Exercise instructions
Transcribe exactly the lines that begin the material and continue through the line containing "2. Layout, in". Leave out whatever follows.

Data extract
= Beginning of Section =
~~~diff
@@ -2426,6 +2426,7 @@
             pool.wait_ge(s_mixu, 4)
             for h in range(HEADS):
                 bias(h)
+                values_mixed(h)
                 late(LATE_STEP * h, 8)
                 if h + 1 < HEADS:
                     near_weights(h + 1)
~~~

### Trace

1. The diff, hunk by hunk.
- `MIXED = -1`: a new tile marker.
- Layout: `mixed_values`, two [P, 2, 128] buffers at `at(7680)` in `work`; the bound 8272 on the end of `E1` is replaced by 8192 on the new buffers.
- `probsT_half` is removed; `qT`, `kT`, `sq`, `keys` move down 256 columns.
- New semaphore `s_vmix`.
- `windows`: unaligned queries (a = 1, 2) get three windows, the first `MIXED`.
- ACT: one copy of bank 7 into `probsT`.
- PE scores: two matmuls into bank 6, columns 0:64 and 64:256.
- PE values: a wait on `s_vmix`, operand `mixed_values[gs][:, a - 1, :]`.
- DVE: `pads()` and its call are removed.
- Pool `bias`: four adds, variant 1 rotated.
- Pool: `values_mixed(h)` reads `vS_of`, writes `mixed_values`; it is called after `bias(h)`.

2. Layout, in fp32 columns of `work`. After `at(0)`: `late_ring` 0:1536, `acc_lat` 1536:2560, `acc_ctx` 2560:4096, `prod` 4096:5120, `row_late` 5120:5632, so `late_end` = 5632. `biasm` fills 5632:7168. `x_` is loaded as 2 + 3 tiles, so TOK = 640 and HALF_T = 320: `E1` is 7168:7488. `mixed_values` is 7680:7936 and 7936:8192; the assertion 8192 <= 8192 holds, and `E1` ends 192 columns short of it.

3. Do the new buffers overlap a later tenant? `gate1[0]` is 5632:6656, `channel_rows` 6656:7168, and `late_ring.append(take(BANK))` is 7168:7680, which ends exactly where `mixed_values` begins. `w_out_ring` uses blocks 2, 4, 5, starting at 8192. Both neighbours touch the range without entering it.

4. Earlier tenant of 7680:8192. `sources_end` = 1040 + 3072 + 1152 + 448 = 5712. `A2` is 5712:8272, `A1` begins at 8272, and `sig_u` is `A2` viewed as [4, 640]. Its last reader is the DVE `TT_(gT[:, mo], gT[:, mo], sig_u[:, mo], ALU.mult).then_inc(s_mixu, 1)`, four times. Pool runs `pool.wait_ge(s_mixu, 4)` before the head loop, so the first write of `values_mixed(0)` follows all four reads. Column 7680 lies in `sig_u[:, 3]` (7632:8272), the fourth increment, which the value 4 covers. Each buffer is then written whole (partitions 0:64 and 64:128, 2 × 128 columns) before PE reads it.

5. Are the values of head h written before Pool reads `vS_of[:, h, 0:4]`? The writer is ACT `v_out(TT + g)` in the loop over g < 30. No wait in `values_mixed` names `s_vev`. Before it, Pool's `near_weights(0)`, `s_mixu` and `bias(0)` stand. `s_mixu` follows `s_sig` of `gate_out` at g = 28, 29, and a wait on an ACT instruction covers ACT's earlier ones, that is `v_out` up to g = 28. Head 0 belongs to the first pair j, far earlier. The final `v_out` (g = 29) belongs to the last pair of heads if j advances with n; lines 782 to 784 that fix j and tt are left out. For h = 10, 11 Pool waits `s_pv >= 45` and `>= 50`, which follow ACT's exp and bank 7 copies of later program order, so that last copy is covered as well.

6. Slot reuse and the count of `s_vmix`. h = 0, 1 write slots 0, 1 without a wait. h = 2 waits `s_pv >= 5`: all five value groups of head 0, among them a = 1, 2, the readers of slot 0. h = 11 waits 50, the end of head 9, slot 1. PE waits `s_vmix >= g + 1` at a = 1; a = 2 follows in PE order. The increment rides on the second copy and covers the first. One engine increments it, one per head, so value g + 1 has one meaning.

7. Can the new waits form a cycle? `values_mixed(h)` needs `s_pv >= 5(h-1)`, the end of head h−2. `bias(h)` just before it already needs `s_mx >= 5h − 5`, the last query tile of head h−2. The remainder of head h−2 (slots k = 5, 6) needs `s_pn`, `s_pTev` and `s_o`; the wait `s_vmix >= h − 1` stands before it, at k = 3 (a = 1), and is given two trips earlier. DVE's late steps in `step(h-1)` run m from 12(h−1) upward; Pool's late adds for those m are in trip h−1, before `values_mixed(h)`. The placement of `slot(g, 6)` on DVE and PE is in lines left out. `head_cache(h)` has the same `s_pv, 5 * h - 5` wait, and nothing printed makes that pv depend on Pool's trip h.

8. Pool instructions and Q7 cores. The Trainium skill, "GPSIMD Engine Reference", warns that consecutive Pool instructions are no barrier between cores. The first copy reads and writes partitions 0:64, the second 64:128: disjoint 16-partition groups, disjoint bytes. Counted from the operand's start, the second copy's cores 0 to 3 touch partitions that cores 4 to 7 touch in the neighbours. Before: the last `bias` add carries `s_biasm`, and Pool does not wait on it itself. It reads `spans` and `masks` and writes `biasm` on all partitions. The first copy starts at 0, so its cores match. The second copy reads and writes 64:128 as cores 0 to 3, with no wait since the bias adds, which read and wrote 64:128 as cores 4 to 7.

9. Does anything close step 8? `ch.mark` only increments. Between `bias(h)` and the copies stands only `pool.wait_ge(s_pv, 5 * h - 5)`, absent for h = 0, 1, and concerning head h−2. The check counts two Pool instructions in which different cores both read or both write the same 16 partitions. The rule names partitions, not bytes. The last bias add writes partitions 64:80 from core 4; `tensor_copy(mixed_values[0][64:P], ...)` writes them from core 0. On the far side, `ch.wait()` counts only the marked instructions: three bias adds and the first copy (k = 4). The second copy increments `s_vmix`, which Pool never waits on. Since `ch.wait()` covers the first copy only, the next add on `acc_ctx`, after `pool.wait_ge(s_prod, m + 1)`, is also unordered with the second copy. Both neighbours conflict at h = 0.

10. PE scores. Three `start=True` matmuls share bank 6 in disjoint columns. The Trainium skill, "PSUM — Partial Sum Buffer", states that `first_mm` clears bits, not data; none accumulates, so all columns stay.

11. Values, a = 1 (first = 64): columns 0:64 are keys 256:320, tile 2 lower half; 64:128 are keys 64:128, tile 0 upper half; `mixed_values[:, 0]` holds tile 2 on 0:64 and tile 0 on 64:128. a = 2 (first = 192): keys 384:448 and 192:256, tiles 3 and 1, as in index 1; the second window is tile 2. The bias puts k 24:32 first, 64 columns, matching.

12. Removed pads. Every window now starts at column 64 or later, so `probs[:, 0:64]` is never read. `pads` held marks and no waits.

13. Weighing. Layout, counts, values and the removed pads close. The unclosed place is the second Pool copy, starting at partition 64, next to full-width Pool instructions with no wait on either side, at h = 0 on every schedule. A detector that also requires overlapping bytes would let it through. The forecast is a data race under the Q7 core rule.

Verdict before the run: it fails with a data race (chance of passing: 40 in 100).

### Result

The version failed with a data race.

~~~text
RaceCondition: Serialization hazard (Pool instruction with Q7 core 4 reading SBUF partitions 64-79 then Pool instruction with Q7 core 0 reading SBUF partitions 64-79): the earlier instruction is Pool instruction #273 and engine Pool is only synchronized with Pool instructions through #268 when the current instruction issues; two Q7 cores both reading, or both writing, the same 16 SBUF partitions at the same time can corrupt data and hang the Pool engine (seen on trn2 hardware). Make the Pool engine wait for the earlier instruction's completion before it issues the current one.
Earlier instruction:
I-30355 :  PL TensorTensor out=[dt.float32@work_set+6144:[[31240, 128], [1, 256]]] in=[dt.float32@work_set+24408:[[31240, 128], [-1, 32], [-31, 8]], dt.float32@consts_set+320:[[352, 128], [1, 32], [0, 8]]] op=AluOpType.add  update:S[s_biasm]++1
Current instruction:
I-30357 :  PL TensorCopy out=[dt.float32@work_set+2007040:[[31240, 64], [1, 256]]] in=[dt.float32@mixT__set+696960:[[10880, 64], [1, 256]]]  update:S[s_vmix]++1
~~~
= End of Section =
The answer
~~~diff
@@ -2426,6 +2426,7 @@
             pool.wait_ge(s_mixu, 4)
             for h in range(HEADS):
                 bias(h)
+                values_mixed(h)
                 late(LATE_STEP * h, 8)
                 if h + 1 < HEADS:
                     near_weights(h + 1)
~~~

### Trace

1. The diff, hunk by hunk.
- `MIXED = -1`: a new tile marker.
- Layout: `mixed_values`, two [P, 2, 128] buffers at `at(7680)` in `work`; the bound 8272 on the end of `E1` is replaced by 8192 on the new buffers.
- `probsT_half` is removed; `qT`, `kT`, `sq`, `keys` move down 256 columns.
- New semaphore `s_vmix`.
- `windows`: unaligned queries (a = 1, 2) get three windows, the first `MIXED`.
- ACT: one copy of bank 7 into `probsT`.
- PE scores: two matmuls into bank 6, columns 0:64 and 64:256.
- PE values: a wait on `s_vmix`, operand `mixed_values[gs][:, a - 1, :]`.
- DVE: `pads()` and its call are removed.
- Pool `bias`: four adds, variant 1 rotated.
- Pool: `values_mixed(h)` reads `vS_of`, writes `mixed_values`; it is called after `bias(h)`.

2. Layout, in fp32 columns of `work`. After `at(0)`: `late_ring` 0:1536, `acc_lat` 1536:2560, `acc_ctx` 2560:4096, `prod` 4096:5120, `row_late` 5120:5632, so `late_end` = 5632. `biasm` fills 5632:7168. `x_` is loaded as 2 + 3 tiles, so TOK = 640 and HALF_T = 320: `E1` is 7168:7488. `mixed_values` is 7680:7936 and 7936:8192; the assertion 8192 <= 8192 holds, and `E1` ends 192 columns short of it.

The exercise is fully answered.